_ACTIVITY_
If a line in the listing includes the word "there", copy it out.
BEGIN STUDY MATERIAL
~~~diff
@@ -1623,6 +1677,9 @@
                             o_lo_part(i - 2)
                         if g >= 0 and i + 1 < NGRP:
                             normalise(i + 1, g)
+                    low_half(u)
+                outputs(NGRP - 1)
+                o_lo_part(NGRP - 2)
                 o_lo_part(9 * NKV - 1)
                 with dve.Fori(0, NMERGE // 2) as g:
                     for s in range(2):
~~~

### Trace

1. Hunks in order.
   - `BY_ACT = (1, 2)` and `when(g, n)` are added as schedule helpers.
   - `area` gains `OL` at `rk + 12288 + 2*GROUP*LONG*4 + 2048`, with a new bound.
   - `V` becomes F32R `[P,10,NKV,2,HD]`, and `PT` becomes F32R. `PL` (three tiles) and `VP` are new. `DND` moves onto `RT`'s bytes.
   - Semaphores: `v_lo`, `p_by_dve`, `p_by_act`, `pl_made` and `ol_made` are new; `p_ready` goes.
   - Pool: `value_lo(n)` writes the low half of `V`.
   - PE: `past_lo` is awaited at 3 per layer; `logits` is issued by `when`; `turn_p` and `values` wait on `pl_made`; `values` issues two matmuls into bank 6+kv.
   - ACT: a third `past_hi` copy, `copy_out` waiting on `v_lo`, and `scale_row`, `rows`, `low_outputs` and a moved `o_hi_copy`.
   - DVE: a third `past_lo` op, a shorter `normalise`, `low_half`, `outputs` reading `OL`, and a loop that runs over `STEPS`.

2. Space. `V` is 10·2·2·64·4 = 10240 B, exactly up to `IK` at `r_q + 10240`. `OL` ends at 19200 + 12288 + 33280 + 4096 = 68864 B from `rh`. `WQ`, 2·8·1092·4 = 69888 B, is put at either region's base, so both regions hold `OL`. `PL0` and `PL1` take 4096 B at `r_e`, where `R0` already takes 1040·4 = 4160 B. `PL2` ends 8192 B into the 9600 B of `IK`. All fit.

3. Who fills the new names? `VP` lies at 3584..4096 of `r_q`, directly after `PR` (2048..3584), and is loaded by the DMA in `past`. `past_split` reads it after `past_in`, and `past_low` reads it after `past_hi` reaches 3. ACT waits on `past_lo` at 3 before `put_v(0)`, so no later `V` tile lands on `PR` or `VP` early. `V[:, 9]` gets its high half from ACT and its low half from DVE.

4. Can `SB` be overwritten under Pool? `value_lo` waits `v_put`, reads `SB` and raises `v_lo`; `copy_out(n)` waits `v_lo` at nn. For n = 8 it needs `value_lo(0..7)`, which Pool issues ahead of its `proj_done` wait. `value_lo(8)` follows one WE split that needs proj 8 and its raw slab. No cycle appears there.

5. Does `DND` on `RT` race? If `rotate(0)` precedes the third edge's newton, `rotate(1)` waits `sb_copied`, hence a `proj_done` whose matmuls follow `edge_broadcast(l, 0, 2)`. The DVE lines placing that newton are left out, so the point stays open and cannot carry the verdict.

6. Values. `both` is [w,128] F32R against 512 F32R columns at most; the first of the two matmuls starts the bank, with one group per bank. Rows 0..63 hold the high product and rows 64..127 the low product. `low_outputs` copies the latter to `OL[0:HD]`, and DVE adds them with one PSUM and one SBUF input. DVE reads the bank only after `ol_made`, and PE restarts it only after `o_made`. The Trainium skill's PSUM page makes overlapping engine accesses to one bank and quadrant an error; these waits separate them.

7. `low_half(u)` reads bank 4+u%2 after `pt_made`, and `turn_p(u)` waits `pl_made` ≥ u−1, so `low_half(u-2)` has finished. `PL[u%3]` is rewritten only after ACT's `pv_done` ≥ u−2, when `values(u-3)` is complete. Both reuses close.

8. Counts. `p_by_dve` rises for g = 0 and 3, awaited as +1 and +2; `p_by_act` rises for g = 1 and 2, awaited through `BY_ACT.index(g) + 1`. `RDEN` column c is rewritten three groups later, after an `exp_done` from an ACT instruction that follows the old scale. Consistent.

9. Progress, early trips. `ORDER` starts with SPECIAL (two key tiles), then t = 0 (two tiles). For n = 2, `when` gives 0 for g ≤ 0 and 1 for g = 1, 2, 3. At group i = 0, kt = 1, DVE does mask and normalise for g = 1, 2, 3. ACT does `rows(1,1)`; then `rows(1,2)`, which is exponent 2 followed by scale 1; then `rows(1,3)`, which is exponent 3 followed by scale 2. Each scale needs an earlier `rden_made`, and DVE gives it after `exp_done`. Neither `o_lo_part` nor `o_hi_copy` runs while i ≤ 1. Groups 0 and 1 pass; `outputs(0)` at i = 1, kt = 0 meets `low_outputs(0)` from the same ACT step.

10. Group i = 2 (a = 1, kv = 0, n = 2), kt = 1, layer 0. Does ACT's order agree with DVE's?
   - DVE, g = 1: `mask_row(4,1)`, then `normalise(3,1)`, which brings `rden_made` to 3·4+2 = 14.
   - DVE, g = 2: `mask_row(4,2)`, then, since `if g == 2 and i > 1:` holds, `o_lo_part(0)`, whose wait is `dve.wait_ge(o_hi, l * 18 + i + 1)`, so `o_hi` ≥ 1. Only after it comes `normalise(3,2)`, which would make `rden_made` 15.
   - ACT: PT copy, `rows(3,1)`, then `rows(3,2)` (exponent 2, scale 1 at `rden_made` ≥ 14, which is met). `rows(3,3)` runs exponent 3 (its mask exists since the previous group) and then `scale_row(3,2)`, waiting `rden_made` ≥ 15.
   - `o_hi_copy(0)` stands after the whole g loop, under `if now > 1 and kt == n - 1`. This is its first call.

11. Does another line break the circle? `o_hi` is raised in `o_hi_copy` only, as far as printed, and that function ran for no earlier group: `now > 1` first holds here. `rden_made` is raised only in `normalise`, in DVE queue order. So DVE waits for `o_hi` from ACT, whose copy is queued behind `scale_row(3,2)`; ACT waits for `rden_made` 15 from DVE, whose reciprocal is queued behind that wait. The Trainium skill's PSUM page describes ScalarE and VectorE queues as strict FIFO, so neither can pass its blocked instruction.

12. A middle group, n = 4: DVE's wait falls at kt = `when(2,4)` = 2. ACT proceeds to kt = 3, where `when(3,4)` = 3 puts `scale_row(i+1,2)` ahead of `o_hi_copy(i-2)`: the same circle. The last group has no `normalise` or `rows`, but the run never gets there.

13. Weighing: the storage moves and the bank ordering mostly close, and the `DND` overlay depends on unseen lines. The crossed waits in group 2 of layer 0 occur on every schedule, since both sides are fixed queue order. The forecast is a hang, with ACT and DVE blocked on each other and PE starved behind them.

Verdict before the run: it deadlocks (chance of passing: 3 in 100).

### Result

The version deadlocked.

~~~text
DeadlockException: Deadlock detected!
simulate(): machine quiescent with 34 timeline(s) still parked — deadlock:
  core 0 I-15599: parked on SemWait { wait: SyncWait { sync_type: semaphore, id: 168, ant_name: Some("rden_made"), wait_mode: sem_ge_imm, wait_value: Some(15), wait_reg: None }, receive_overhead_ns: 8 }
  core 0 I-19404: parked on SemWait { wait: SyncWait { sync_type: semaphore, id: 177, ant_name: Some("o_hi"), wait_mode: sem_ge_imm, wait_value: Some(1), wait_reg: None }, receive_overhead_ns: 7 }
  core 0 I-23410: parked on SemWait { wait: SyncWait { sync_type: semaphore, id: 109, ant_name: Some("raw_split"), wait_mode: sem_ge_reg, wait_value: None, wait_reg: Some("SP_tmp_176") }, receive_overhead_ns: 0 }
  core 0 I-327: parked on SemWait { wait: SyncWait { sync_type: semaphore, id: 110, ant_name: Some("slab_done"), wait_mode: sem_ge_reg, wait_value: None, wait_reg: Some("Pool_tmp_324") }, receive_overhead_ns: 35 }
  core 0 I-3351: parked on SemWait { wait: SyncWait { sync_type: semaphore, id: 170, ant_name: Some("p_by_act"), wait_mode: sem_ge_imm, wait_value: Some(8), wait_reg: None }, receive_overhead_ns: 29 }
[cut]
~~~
END STUDY MATERIAL
_SOLVED EXERCISE_
4. Can `SB` be overwritten under Pool? `value_lo` waits `v_put`, reads `SB` and raises `v_lo`; `copy_out(n)` waits `v_lo` at nn. For n = 8 it needs `value_lo(0..7)`, which Pool issues ahead of its `proj_done` wait. `value_lo(8)` follows one WE split that needs proj 8 and its raw slab. No cycle appears there.
12. A middle group, n = 4: DVE's wait falls at kt = `when(2,4)` = 2. ACT proceeds to kt = 3, where `when(3,4)` = 3 puts `scale_row(i+1,2)` ahead of `o_hi_copy(i-2)`: the same circle. The last group has no `normalise` or `rows`, but the run never gets there.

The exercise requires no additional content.